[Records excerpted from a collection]
----
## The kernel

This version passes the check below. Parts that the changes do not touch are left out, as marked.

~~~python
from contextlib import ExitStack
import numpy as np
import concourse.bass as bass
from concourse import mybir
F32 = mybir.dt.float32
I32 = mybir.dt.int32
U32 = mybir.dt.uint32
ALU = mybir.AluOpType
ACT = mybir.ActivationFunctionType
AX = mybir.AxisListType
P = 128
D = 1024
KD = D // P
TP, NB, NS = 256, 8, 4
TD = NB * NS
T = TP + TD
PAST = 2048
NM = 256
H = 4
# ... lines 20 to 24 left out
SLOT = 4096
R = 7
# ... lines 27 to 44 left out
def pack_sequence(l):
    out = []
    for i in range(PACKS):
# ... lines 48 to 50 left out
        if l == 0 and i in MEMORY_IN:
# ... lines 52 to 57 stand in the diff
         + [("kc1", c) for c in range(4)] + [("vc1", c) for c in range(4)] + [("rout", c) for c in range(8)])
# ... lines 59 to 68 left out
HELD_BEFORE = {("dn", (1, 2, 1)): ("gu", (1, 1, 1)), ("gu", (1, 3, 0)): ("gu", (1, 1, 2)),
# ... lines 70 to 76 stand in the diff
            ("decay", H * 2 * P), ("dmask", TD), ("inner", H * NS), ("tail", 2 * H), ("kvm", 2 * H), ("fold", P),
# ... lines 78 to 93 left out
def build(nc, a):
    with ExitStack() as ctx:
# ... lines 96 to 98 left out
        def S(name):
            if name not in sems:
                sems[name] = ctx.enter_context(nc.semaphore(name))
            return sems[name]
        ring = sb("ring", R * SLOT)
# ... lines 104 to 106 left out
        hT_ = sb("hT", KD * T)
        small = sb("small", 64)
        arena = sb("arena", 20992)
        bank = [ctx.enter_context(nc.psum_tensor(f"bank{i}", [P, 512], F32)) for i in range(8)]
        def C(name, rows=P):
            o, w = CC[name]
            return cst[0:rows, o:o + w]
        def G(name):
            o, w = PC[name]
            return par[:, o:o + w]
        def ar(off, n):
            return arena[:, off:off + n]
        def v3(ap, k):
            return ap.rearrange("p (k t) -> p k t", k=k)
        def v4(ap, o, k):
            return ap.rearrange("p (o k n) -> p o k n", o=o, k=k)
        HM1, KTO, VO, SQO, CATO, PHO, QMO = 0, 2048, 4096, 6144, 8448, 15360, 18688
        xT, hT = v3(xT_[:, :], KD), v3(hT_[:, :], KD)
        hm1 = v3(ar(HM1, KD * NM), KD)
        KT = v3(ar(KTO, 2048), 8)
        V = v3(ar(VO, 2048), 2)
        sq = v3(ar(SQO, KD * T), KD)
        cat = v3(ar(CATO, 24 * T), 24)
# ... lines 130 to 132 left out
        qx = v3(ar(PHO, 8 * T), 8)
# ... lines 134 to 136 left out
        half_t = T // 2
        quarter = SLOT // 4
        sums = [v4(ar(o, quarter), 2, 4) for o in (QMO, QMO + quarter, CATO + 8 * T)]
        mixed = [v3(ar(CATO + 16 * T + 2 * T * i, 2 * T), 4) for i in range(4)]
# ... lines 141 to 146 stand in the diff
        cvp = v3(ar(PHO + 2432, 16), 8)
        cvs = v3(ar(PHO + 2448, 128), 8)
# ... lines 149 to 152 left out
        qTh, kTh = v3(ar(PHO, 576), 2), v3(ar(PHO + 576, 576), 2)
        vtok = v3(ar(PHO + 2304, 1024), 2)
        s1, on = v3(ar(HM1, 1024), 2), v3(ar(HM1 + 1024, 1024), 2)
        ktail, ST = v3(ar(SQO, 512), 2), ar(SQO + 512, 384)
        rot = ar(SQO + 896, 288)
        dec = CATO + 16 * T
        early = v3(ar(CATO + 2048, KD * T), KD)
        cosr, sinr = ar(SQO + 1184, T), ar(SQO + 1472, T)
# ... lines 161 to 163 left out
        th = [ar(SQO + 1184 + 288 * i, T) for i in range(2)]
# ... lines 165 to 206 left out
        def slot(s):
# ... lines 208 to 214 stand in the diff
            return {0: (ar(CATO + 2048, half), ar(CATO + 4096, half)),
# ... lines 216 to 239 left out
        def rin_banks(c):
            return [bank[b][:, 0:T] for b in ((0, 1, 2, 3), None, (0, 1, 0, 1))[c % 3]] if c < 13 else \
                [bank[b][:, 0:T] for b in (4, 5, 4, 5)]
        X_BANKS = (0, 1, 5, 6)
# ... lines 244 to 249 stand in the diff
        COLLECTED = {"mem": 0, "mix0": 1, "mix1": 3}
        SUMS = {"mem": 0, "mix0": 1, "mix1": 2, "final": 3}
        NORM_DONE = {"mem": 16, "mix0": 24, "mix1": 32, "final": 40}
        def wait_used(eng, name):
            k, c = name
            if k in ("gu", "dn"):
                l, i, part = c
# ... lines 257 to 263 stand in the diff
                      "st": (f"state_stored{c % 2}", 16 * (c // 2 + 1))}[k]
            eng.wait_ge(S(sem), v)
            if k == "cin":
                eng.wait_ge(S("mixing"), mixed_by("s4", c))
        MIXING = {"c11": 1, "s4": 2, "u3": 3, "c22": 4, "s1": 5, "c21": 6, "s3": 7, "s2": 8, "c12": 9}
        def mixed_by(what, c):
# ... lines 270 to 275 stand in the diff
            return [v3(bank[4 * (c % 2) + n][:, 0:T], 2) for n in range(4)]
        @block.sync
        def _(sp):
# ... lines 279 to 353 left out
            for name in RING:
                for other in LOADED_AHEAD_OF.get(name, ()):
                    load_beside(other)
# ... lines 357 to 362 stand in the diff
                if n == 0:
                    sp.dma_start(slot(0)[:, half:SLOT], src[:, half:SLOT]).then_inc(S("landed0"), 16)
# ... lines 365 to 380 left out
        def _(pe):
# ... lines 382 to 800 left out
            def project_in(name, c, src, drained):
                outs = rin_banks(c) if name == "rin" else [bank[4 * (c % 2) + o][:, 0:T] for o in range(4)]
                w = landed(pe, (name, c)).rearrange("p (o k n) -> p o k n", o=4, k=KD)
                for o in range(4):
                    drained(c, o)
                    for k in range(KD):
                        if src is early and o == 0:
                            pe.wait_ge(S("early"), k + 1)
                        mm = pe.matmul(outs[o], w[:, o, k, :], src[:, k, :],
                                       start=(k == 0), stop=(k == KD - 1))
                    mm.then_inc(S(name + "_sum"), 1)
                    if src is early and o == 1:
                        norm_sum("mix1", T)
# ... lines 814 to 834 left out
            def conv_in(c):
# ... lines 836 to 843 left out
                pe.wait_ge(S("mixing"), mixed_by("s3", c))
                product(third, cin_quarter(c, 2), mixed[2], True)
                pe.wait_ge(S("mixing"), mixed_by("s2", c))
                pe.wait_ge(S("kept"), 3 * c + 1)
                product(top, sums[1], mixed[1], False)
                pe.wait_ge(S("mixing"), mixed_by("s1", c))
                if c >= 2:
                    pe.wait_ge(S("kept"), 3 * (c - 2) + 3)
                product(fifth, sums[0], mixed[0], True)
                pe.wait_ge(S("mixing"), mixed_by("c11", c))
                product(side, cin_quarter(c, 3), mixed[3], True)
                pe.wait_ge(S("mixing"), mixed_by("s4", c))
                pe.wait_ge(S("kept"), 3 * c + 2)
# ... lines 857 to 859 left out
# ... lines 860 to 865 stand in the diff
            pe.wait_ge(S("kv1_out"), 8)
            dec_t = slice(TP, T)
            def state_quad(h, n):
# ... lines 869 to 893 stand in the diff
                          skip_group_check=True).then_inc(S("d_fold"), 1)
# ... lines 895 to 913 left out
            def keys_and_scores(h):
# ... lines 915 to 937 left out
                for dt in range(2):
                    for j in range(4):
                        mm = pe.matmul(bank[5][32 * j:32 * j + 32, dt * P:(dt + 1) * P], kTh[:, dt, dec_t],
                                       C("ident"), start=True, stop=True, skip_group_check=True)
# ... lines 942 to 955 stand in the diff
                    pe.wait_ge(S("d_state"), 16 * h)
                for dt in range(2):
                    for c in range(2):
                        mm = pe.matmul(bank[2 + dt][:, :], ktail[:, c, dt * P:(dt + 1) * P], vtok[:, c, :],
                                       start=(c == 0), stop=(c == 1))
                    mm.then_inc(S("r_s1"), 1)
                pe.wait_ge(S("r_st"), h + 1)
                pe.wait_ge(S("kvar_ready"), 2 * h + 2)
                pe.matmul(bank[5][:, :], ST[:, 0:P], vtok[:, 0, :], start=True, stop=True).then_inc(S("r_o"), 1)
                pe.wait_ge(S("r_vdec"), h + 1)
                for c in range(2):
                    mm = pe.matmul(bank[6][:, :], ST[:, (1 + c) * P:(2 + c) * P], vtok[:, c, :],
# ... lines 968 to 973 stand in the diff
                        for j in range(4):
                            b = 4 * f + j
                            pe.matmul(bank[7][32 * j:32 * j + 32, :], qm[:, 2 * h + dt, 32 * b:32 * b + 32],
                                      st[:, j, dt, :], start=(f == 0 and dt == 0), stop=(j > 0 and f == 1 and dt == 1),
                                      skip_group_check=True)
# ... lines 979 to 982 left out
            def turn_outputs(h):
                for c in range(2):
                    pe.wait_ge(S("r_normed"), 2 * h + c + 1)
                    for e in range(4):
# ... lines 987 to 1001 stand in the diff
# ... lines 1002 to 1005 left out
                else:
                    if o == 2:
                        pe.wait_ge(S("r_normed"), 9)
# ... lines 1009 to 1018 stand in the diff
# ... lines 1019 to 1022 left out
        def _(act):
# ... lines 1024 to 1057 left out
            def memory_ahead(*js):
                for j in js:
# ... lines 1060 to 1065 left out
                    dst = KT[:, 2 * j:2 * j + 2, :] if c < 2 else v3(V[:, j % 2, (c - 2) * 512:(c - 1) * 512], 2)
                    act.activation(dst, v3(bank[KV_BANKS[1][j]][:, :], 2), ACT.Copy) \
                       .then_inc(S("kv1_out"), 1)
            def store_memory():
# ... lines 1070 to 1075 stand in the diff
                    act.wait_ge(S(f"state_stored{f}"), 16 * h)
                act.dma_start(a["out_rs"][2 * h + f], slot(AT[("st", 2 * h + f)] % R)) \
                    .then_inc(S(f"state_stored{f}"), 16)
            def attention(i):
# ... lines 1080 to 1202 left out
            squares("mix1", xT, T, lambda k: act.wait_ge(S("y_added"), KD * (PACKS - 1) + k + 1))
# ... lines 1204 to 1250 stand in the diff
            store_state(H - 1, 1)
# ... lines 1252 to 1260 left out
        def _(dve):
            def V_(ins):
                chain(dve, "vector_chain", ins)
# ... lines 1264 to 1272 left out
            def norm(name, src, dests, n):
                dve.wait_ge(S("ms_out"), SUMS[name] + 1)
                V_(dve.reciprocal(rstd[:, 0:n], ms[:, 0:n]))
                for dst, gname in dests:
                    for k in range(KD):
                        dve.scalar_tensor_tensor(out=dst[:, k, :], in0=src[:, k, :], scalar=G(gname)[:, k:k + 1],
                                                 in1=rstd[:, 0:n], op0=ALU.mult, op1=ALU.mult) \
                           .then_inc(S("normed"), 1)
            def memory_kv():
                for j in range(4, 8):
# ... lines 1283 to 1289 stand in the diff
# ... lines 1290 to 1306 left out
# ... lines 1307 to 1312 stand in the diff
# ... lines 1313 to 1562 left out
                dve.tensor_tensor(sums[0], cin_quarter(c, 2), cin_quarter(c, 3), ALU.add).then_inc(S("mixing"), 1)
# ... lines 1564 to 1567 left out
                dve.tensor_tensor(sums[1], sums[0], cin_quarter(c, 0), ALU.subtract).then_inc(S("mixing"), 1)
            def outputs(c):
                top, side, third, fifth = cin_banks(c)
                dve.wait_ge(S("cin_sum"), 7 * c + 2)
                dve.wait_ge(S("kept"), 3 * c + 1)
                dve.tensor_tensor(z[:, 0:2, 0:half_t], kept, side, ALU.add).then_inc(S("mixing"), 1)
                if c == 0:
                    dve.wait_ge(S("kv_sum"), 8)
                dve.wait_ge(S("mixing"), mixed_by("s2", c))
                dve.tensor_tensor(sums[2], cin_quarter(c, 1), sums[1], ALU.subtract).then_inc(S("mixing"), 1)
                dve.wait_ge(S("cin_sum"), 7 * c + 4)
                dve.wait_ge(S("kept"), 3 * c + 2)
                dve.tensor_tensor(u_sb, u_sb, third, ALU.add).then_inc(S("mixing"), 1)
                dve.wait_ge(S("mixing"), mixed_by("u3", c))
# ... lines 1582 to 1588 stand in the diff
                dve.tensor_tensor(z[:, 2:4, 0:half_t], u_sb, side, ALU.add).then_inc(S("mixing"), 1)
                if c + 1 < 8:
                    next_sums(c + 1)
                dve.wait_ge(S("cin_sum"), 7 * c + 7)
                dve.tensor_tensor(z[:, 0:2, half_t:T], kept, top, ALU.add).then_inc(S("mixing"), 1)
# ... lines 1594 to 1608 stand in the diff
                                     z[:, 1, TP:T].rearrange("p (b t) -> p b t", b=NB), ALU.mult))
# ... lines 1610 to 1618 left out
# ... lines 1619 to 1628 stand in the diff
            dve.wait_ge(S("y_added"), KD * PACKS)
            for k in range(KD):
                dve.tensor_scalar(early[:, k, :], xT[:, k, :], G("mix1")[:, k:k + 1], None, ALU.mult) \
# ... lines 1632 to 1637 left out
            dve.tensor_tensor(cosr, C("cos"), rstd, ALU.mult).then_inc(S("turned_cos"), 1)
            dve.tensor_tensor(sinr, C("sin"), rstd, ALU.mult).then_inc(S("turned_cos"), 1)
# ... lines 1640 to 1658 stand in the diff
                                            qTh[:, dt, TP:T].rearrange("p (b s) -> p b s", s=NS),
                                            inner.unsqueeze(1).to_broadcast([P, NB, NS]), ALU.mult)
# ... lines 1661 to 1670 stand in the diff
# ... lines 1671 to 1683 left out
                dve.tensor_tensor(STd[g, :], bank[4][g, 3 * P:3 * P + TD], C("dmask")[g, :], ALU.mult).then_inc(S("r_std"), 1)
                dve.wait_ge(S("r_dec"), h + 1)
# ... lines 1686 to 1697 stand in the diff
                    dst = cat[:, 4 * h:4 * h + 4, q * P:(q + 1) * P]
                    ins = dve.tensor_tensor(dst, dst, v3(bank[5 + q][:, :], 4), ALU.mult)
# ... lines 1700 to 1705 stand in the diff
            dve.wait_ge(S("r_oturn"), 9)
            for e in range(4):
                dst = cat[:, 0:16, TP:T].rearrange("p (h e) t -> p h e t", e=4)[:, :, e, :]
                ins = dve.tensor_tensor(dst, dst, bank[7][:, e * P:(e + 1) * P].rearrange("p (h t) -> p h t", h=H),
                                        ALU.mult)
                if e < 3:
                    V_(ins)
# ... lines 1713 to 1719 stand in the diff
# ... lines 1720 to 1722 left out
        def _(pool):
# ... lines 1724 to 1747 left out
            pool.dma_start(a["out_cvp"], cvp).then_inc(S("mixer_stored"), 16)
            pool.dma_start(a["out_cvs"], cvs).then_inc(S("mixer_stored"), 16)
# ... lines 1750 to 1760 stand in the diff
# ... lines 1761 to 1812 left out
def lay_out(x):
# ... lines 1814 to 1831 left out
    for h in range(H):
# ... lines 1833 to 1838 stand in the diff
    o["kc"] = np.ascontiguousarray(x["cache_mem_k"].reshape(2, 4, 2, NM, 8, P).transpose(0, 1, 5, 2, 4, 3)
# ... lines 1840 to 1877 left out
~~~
----
_Prompt_.
Retype exactly the line with "# ... lines 1632 to 1637 left out" and each line after it until the records end, and include no other line.

_Answer below_.
# ... lines 1632 to 1637 left out
            dve.tensor_tensor(cosr, C("cos"), rstd, ALU.mult).then_inc(S("turned_cos"), 1)
            dve.tensor_tensor(sinr, C("sin"), rstd, ALU.mult).then_inc(S("turned_cos"), 1)
# ... lines 1640 to 1658 stand in the diff
                                            qTh[:, dt, TP:T].rearrange("p (b s) -> p b s", s=NS),
                                            inner.unsqueeze(1).to_broadcast([P, NB, NS]), ALU.mult)
# ... lines 1661 to 1670 stand in the diff
# ... lines 1671 to 1683 left out
                dve.tensor_tensor(STd[g, :], bank[4][g, 3 * P:3 * P + TD], C("dmask")[g, :], ALU.mult).then_inc(S("r_std"), 1)
                dve.wait_ge(S("r_dec"), h + 1)
# ... lines 1686 to 1697 stand in the diff
                    dst = cat[:, 4 * h:4 * h + 4, q * P:(q + 1) * P]
                    ins = dve.tensor_tensor(dst, dst, v3(bank[5 + q][:, :], 4), ALU.mult)
# ... lines 1700 to 1705 stand in the diff
            dve.wait_ge(S("r_oturn"), 9)
            for e in range(4):
                dst = cat[:, 0:16, TP:T].rearrange("p (h e) t -> p h e t", e=4)[:, :, e, :]
                ins = dve.tensor_tensor(dst, dst, bank[7][:, e * P:(e + 1) * P].rearrange("p (h t) -> p h t", h=H),
                                        ALU.mult)
                if e < 3:
                    V_(ins)
# ... lines 1713 to 1719 stand in the diff
# ... lines 1720 to 1722 left out
        def _(pool):
# ... lines 1724 to 1747 left out
            pool.dma_start(a["out_cvp"], cvp).then_inc(S("mixer_stored"), 16)
            pool.dma_start(a["out_cvs"], cvs).then_inc(S("mixer_stored"), 16)
# ... lines 1750 to 1760 stand in the diff
# ... lines 1761 to 1812 left out
def lay_out(x):
# ... lines 1814 to 1831 left out
    for h in range(H):
# ... lines 1833 to 1838 stand in the diff
    o["kc"] = np.ascontiguousarray(x["cache_mem_k"].reshape(2, 4, 2, NM, 8, P).transpose(0, 1, 5, 2, 4, 3)
# ... lines 1840 to 1877 left out
~~~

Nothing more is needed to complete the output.